*** Begin section ***

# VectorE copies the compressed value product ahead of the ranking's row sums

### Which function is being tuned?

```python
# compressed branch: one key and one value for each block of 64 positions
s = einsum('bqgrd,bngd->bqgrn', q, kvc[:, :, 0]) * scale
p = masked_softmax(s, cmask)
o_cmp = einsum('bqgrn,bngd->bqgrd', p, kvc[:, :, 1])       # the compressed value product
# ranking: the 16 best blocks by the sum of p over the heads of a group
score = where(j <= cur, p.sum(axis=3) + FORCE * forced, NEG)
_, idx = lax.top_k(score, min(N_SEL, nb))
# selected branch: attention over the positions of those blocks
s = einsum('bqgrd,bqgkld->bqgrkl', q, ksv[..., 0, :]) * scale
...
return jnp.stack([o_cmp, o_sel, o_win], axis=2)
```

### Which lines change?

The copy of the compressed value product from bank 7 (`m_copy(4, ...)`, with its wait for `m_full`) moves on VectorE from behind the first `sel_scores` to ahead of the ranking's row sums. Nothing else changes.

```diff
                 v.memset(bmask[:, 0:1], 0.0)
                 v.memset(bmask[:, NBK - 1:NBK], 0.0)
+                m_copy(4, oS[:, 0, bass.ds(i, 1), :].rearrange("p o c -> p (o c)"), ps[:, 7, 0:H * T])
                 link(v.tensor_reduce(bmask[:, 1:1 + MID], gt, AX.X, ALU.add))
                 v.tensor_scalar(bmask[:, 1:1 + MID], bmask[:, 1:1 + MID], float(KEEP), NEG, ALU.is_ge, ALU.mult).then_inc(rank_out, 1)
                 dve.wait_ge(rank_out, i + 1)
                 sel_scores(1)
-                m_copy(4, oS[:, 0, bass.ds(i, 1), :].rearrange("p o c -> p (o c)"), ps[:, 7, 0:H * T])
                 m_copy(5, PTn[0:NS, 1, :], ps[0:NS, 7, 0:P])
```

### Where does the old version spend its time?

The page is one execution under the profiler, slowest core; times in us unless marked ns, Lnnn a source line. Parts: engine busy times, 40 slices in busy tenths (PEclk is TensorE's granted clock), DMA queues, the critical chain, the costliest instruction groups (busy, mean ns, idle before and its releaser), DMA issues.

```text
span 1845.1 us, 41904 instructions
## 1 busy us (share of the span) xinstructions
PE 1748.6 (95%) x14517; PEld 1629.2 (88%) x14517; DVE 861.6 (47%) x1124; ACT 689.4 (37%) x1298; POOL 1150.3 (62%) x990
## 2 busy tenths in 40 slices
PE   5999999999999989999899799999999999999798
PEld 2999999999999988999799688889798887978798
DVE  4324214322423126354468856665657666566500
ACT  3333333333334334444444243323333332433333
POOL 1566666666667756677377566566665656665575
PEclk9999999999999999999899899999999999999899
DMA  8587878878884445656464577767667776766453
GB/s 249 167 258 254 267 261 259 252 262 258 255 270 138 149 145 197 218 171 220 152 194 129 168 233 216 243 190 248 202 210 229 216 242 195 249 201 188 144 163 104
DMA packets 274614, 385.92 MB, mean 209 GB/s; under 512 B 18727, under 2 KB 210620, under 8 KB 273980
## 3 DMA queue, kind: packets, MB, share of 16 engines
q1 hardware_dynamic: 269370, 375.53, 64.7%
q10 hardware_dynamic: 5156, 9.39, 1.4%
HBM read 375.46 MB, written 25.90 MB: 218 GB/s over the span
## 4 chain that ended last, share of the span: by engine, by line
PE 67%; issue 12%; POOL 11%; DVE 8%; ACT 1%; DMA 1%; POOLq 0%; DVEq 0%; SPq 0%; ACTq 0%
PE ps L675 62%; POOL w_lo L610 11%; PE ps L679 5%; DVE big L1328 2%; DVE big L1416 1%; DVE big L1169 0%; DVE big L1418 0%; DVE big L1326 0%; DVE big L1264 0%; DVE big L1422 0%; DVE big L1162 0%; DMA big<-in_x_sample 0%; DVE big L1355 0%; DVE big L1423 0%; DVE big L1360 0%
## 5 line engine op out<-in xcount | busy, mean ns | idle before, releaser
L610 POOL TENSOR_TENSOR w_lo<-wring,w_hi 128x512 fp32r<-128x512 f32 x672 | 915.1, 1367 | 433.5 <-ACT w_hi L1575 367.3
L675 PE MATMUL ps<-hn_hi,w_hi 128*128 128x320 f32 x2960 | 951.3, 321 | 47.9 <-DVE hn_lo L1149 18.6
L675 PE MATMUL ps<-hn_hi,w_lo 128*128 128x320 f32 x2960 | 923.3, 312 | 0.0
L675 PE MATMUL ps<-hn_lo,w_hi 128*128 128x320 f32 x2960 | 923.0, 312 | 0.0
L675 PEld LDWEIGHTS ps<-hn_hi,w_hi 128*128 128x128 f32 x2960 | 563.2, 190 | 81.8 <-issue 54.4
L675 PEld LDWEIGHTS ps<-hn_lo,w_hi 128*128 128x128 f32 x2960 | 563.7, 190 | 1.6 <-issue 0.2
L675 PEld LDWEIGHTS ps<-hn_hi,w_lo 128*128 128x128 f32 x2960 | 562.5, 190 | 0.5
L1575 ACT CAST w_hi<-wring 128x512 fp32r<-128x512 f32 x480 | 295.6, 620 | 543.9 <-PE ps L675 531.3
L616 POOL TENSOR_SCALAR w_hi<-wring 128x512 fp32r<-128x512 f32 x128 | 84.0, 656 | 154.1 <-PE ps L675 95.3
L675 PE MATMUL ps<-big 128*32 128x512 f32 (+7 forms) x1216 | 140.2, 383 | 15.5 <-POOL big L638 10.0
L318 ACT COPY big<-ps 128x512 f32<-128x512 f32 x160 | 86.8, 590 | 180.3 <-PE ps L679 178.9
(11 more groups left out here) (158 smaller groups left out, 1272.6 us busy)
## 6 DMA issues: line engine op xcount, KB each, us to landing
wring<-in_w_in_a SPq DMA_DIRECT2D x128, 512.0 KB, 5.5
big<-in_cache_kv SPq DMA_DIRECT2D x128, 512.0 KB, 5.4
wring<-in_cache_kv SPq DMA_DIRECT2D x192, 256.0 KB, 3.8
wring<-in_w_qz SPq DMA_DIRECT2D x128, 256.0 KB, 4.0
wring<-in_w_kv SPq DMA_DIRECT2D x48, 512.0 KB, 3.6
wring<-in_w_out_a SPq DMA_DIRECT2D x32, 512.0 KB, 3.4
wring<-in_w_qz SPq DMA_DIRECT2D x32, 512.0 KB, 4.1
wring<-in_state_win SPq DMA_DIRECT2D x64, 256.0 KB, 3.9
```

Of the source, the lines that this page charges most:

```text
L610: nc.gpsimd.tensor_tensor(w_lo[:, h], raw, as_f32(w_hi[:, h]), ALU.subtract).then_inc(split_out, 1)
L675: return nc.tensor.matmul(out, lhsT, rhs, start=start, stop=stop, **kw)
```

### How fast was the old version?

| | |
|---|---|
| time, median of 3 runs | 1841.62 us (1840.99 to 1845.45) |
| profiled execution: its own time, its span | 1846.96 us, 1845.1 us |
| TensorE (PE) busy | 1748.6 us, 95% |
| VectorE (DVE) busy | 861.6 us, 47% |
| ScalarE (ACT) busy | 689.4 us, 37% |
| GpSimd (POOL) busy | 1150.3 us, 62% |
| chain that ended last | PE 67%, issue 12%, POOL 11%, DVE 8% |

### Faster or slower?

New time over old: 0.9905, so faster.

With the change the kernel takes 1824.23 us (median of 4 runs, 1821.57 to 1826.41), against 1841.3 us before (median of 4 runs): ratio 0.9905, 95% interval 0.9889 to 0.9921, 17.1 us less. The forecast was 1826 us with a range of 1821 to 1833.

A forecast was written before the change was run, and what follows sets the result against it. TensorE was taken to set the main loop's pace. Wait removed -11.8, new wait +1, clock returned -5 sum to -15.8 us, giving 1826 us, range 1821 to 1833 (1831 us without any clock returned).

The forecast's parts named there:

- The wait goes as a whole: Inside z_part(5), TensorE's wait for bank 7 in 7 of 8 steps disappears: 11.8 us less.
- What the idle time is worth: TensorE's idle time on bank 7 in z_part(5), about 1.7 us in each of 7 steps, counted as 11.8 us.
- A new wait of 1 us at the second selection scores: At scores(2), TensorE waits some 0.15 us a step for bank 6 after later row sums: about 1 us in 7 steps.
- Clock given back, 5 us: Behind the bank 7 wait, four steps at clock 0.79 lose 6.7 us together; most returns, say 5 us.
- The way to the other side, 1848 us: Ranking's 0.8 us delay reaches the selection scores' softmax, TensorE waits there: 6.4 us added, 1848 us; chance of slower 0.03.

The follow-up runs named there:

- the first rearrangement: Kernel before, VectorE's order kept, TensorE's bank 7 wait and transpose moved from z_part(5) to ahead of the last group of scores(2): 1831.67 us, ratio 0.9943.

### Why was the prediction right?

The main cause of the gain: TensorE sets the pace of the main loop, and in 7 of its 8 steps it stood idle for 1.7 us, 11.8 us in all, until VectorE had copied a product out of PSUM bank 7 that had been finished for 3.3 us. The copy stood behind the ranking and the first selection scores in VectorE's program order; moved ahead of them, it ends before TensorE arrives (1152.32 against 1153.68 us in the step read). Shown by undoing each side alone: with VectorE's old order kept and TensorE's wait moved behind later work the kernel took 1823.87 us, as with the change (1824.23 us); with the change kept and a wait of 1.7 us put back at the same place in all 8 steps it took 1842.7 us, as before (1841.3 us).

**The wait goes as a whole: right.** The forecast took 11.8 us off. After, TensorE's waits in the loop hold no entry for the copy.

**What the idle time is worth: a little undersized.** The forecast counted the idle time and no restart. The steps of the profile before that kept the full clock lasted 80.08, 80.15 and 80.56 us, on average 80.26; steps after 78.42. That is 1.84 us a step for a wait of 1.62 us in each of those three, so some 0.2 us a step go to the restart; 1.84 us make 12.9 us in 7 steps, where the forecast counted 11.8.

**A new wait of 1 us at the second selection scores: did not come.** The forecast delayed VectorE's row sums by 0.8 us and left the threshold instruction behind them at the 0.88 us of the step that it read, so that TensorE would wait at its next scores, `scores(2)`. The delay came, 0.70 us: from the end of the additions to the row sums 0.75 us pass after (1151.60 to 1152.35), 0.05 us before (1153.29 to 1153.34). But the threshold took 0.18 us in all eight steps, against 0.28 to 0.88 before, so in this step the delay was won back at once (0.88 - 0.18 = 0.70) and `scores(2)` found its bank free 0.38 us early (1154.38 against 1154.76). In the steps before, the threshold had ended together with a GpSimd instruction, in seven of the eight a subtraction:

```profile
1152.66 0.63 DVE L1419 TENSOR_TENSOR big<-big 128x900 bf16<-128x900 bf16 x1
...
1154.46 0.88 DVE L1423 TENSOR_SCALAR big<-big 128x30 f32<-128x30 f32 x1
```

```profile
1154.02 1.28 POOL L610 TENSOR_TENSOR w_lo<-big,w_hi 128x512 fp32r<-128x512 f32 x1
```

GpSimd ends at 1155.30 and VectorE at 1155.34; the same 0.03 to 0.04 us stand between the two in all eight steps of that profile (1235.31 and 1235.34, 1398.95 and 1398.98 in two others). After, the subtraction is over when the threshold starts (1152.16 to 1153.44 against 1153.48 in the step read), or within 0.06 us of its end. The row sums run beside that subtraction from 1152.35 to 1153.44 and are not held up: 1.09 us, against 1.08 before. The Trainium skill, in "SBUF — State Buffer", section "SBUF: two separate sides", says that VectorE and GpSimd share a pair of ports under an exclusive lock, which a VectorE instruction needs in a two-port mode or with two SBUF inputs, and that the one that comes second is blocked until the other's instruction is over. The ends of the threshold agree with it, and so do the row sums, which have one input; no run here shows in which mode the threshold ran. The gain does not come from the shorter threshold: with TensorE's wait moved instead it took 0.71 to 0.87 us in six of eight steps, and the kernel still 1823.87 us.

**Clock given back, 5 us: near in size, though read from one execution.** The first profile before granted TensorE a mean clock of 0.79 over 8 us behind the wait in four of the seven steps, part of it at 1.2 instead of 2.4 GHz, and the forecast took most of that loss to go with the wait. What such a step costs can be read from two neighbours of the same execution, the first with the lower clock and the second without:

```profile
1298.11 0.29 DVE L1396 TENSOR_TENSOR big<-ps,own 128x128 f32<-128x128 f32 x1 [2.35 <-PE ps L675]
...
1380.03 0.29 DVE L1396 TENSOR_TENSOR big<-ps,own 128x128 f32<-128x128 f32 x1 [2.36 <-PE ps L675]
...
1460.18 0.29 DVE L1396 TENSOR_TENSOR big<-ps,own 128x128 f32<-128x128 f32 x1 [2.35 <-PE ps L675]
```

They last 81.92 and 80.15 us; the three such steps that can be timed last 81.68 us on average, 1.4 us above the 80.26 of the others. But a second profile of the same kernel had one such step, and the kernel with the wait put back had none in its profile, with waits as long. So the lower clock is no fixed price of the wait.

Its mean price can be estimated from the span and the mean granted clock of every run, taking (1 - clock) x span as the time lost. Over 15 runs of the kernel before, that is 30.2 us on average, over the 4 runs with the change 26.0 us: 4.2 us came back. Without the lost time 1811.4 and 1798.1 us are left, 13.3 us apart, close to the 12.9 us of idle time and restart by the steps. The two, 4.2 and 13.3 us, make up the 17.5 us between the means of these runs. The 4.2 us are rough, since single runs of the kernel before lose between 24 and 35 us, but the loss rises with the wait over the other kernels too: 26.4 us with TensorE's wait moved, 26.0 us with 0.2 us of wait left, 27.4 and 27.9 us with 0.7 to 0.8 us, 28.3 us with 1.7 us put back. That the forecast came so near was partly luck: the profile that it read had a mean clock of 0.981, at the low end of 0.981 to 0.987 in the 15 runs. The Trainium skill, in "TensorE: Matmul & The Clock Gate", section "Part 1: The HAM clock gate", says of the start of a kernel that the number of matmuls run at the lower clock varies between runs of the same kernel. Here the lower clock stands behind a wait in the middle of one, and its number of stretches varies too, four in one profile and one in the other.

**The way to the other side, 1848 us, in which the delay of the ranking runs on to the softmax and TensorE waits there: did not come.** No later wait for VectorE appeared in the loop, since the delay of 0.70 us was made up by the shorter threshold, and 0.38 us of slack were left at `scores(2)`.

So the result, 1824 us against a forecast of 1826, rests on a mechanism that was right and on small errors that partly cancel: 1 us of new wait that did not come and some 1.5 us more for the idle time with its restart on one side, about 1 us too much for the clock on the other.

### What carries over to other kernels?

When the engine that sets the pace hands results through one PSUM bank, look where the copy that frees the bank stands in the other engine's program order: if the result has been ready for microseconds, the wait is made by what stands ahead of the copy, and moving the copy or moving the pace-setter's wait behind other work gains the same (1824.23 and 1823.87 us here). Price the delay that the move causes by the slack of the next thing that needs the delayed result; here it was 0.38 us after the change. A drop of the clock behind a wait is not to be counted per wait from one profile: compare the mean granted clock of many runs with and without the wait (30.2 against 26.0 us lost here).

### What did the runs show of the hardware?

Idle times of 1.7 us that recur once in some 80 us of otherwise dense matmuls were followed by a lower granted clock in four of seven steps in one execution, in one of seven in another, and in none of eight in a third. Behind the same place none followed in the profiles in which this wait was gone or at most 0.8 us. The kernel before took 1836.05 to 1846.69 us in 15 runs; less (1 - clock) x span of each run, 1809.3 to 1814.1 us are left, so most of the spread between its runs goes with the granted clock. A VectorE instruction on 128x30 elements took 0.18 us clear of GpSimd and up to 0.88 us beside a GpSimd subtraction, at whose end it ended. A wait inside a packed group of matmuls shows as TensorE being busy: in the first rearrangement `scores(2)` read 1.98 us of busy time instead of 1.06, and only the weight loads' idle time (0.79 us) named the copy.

*** End section ***

▶ [Problem to solve]
Return all lines of the material above in which "PEld" occurs.

▶ [Output of the task]
PE 1748.6 (95%) x14517; PEld 1629.2 (88%) x14517; DVE 861.6 (47%) x1124; ACT 689.4 (37%) x1298; POOL 1150.3 (62%) x990
PEld 2999999999999988999799688889798887978798
L675 PEld LDWEIGHTS ps<-hn_hi,w_hi 128*128 128x128 f32 x2960 | 563.2, 190 | 81.8 <-issue 54.4
L675 PEld LDWEIGHTS ps<-hn_lo,w_hi 128*128 128x128 f32 x2960 | 563.7, 190 | 1.6 <-issue 0.2
L675 PEld LDWEIGHTS ps<-hn_hi,w_lo 128*128 128x128 f32 x2960 | 562.5, 190 | 0.5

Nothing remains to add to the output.